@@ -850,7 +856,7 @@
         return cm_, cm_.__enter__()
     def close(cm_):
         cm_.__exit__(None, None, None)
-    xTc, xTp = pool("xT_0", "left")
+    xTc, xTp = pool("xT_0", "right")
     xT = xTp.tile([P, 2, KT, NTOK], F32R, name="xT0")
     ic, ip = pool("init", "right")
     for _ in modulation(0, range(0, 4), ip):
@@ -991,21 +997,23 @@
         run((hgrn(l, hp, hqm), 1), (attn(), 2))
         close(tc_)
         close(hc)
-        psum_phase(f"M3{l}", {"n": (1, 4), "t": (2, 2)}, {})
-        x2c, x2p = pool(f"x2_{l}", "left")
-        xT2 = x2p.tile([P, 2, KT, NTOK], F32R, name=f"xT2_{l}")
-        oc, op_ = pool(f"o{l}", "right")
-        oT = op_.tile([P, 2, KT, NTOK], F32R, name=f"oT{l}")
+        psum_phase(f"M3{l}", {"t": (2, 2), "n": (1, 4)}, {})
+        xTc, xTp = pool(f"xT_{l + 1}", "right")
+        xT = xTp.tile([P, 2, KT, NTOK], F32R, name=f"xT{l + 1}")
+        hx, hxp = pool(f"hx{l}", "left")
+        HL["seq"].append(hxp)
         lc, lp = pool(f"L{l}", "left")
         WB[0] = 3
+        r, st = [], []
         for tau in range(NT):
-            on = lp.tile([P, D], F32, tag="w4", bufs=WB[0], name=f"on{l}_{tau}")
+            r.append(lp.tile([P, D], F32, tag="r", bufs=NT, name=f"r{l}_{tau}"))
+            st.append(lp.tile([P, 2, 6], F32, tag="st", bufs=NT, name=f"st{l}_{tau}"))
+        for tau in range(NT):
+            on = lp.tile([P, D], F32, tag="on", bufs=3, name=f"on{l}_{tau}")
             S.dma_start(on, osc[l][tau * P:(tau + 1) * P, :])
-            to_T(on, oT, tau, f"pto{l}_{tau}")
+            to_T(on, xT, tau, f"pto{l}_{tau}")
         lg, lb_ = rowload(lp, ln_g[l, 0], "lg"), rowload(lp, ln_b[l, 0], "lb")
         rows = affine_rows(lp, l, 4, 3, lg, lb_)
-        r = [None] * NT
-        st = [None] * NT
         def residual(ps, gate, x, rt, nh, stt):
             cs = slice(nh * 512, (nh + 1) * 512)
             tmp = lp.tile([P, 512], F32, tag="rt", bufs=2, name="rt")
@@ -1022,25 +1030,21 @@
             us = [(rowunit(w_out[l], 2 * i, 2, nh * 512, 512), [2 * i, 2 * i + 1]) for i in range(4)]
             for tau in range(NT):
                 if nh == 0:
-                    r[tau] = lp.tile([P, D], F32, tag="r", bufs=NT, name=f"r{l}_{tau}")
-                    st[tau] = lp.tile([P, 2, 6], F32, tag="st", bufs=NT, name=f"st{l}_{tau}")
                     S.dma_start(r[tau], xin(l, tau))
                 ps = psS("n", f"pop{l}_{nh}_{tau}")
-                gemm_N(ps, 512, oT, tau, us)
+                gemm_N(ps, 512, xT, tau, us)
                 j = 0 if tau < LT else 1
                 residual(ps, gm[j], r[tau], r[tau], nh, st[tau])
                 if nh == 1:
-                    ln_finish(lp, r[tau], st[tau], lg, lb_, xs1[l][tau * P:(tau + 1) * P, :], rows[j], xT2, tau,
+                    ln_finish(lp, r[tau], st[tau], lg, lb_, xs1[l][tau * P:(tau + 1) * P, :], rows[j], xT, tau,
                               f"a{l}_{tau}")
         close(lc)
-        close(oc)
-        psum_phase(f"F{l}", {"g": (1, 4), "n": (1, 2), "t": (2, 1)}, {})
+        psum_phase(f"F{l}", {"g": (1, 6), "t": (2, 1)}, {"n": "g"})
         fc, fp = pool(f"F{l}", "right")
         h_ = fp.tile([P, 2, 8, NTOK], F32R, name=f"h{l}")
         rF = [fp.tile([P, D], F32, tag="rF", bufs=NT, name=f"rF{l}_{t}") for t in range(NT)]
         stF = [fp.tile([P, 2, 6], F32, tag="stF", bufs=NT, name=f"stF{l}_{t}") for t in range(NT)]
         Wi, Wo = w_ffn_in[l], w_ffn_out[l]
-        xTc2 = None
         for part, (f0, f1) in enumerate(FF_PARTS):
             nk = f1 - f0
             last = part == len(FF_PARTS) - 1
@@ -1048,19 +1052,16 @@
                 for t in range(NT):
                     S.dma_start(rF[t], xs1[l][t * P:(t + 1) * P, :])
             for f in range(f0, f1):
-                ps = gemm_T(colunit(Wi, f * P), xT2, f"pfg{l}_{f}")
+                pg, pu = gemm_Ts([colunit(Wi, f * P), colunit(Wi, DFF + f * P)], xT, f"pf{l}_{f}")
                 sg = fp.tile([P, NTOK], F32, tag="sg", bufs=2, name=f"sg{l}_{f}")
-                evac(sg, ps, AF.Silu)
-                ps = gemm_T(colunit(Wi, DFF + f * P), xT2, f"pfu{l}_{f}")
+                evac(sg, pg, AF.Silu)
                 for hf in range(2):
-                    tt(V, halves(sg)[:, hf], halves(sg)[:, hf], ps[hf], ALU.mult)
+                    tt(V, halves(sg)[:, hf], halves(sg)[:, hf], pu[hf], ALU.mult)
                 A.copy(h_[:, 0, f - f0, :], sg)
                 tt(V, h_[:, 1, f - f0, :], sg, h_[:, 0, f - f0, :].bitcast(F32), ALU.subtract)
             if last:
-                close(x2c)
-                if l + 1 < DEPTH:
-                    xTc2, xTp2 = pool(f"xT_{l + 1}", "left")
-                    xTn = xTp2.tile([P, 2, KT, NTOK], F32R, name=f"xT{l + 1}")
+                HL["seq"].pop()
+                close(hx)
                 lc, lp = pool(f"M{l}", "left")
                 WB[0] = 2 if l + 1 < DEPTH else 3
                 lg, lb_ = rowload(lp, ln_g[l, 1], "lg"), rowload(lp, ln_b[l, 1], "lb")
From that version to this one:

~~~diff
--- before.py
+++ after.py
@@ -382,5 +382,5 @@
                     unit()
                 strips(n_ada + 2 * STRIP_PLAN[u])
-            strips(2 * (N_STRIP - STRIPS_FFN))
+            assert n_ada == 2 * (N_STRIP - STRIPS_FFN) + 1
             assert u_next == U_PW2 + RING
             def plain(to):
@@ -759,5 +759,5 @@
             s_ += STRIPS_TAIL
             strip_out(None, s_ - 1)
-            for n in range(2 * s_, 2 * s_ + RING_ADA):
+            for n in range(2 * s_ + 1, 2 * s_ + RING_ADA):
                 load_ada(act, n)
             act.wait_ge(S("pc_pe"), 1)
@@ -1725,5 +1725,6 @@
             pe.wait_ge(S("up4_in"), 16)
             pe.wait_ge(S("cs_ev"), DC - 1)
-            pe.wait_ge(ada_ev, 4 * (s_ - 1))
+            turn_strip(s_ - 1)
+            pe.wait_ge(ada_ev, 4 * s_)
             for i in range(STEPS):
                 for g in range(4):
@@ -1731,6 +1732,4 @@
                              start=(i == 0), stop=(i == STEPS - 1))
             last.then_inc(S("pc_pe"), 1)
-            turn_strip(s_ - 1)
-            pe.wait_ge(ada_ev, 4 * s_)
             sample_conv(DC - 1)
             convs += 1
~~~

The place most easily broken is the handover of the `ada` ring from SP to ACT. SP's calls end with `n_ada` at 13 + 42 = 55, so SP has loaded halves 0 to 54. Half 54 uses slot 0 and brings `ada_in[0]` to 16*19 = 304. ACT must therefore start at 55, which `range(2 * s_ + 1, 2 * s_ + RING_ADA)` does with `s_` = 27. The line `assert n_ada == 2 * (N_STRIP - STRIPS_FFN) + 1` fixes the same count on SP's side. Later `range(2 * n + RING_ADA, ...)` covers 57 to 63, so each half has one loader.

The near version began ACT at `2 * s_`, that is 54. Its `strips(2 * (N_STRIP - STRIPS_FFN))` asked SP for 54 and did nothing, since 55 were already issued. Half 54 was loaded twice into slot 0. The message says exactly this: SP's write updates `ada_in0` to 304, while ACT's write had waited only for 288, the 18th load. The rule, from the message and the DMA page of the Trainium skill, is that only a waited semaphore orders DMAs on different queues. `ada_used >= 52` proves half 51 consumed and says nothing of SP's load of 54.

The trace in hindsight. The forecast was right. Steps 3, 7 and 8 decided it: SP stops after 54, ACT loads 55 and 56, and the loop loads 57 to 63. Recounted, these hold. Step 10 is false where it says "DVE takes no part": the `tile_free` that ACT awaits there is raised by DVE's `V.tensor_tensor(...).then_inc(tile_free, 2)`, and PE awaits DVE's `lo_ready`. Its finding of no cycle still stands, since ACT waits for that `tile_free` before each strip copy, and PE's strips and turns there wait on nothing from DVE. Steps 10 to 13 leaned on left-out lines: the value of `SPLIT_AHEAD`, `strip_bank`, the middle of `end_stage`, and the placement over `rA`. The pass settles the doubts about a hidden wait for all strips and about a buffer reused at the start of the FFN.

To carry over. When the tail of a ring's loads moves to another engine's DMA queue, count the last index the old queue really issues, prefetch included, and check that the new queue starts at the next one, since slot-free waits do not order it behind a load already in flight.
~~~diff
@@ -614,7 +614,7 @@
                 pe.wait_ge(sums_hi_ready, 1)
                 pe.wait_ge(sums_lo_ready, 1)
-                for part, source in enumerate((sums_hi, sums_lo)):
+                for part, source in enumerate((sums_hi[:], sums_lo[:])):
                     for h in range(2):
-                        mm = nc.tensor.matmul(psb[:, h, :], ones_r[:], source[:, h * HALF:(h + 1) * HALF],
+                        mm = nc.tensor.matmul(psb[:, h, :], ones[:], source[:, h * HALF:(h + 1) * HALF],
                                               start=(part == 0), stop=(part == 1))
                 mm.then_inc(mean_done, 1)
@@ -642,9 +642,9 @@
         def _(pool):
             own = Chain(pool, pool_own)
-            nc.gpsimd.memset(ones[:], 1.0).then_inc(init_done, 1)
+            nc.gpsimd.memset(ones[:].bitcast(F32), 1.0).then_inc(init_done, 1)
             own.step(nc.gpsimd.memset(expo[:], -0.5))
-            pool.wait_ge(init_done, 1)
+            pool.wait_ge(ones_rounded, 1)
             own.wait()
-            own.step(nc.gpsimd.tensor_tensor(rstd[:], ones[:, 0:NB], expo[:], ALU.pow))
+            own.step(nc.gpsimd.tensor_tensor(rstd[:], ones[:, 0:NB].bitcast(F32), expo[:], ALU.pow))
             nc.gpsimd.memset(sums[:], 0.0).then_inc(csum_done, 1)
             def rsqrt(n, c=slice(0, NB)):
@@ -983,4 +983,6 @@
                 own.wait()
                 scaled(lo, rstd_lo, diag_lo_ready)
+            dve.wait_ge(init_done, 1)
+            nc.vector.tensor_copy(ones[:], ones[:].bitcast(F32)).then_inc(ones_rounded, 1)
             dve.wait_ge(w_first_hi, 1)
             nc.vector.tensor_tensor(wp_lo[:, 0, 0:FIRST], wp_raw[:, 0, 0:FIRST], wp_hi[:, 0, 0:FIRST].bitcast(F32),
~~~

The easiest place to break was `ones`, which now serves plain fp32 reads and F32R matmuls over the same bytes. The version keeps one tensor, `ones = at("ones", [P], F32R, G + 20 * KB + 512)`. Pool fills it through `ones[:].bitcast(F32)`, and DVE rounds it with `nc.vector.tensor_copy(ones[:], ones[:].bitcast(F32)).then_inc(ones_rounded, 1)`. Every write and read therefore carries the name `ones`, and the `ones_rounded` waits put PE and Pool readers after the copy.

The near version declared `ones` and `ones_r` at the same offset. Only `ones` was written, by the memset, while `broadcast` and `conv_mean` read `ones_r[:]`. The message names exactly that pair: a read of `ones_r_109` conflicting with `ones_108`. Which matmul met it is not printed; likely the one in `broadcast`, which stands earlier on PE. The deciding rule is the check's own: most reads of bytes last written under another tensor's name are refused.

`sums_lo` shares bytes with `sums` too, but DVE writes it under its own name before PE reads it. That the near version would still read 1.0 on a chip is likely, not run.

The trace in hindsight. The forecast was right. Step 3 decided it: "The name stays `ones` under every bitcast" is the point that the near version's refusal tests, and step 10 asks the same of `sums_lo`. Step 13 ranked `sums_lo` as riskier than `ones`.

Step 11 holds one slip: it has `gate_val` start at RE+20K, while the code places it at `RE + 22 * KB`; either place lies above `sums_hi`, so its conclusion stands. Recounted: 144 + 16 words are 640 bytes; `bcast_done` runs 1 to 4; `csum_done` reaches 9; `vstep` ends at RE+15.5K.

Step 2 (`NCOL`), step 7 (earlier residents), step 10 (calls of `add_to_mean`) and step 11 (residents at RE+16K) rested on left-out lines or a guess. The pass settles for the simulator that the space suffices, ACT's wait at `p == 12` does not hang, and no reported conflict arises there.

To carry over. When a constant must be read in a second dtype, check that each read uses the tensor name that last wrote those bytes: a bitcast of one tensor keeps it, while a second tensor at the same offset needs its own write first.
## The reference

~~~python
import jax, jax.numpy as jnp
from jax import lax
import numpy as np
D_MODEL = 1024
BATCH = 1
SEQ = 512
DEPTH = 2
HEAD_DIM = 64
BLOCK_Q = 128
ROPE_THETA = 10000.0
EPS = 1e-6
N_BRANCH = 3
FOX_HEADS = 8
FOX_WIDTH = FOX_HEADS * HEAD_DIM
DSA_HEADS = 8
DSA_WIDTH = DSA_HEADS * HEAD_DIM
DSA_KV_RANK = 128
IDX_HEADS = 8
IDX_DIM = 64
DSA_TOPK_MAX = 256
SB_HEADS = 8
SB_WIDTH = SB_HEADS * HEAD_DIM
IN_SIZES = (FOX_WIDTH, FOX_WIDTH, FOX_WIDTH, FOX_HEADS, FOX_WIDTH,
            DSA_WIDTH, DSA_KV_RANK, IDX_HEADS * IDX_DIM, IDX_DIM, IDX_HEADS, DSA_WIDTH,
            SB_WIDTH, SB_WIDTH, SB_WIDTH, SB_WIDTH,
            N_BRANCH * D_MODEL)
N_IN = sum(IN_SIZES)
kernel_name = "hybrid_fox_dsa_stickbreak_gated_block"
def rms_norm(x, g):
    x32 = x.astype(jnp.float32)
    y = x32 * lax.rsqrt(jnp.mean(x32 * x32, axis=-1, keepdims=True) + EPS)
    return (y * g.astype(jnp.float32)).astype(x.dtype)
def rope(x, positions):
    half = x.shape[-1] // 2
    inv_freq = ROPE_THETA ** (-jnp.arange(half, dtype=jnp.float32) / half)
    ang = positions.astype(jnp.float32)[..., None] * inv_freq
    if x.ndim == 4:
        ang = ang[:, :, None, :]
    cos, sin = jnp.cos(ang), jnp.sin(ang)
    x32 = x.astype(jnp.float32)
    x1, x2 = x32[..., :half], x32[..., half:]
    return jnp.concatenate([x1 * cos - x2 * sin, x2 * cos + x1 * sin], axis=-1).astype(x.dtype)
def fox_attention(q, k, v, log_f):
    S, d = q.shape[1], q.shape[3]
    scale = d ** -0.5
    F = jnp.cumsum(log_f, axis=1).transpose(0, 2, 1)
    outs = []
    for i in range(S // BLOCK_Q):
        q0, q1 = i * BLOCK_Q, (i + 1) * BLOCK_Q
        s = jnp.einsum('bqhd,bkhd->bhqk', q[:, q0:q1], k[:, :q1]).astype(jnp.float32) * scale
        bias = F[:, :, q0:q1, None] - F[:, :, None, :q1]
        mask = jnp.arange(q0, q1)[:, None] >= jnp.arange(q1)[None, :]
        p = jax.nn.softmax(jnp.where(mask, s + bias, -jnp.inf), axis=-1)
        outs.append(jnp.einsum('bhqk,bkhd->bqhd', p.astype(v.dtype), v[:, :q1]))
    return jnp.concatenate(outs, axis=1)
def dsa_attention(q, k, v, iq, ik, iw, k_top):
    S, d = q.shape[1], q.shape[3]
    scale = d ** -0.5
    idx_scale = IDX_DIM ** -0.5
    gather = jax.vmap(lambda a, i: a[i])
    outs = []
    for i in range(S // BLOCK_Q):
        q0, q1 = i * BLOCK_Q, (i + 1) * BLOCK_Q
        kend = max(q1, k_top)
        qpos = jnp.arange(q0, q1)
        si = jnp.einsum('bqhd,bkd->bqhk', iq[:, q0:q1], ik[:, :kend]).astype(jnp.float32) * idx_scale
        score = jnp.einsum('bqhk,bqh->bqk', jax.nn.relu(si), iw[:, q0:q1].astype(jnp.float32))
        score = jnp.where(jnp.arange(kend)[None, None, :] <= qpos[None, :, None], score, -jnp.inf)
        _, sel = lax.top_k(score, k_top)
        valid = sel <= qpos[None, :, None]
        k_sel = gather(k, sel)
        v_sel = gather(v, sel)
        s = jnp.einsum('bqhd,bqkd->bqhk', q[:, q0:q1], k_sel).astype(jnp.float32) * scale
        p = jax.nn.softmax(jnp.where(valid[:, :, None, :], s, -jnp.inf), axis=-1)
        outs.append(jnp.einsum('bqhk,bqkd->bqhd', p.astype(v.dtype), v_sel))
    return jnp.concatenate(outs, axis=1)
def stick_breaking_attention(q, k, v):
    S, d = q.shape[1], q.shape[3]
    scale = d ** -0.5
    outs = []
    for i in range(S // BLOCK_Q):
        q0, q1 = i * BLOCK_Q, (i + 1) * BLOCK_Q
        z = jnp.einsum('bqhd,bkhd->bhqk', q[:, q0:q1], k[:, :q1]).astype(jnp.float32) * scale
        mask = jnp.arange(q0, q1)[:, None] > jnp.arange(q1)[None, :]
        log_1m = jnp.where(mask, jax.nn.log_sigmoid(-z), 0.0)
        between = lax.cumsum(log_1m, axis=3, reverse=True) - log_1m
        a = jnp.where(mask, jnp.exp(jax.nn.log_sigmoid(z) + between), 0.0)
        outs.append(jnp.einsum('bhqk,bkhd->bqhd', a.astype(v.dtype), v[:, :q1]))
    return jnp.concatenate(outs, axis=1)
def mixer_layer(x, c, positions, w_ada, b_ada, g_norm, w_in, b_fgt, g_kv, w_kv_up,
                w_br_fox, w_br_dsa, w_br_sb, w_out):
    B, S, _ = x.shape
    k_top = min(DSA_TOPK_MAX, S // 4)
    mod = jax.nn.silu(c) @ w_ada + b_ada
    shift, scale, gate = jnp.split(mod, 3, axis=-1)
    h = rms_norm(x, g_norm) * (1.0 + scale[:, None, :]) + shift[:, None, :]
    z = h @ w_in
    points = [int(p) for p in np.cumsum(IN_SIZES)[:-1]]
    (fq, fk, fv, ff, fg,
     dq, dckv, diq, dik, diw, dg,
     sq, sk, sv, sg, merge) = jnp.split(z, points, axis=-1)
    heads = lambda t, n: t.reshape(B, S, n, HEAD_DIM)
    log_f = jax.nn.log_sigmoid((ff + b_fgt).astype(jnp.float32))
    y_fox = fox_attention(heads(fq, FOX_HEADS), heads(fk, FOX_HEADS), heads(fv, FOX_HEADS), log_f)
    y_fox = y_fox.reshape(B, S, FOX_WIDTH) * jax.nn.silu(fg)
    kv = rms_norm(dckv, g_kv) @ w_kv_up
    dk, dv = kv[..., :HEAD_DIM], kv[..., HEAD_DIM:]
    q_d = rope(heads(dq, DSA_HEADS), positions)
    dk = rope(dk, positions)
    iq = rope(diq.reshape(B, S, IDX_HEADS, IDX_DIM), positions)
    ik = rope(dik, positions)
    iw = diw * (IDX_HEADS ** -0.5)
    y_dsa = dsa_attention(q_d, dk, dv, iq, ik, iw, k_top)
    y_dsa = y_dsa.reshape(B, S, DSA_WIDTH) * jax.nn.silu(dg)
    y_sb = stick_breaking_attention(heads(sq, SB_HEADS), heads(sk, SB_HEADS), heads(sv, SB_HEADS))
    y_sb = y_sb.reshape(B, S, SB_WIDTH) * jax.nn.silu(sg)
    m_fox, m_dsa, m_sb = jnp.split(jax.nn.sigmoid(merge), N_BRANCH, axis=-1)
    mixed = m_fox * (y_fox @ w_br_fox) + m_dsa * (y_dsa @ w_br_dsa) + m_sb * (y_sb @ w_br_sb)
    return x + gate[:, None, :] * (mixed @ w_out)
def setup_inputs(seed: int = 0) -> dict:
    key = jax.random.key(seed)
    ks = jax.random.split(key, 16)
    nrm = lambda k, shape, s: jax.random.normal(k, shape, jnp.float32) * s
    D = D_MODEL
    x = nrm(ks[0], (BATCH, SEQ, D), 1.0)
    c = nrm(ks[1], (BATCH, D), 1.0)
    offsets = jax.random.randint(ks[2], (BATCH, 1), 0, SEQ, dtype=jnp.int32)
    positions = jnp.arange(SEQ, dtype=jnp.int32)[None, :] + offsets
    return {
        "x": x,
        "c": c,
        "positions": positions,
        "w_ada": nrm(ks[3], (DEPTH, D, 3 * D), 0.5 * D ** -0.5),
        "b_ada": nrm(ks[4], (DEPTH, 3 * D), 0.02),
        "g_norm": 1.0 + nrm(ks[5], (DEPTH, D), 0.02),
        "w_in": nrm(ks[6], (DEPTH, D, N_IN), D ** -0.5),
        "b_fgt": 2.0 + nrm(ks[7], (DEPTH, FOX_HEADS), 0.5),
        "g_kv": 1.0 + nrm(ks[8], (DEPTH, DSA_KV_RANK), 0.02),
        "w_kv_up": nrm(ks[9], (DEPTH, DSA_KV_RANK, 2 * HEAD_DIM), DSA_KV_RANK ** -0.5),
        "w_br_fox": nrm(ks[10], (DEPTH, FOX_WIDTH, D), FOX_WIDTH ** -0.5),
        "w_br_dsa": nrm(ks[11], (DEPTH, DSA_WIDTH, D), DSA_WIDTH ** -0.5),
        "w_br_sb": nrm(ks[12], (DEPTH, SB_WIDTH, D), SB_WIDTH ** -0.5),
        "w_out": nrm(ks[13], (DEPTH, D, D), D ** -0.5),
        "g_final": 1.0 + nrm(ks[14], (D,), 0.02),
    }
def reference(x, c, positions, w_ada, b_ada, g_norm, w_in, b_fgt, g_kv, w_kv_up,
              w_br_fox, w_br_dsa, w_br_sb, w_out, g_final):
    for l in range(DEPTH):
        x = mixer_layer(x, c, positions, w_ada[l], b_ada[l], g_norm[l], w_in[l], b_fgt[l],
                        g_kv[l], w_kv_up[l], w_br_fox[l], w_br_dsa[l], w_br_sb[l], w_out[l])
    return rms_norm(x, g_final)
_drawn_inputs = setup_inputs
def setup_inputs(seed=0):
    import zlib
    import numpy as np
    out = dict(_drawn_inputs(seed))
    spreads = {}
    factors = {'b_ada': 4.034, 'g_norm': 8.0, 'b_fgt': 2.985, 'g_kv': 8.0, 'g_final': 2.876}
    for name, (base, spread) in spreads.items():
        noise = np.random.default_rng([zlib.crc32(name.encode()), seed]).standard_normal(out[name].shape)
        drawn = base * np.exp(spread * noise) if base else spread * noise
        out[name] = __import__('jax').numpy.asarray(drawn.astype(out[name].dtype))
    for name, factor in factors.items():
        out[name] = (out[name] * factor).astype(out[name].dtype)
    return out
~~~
○ ○ ○ ○
* _Work order_
Could you reproduce exactly the lines of the entries above, from the one with "y_sb = y_sb.reshape(B, S, SB_WIDTH)" through the one with "c = nrm(ks[1], (BATCH, D), 1.0)", and nothing else?

* _Solution below_
    y_sb = y_sb.reshape(B, S, SB_WIDTH) * jax.nn.silu(sg)
    m_fox, m_dsa, m_sb = jnp.split(jax.nn.sigmoid(merge), N_BRANCH, axis=-1)
    mixed = m_fox * (y_fox @ w_br_fox) + m_dsa * (y_dsa @ w_br_dsa) + m_sb * (y_sb @ w_br_sb)
    return x + gate[:, None, :] * (mixed @ w_out)
def setup_inputs(seed: int = 0) -> dict:
    key = jax.random.key(seed)
    ks = jax.random.split(key, 16)
    nrm = lambda k, shape, s: jax.random.normal(k, shape, jnp.float32) * s
    D = D_MODEL
    x = nrm(ks[0], (BATCH, SEQ, D), 1.0)
    c = nrm(ks[1], (BATCH, D), 1.0)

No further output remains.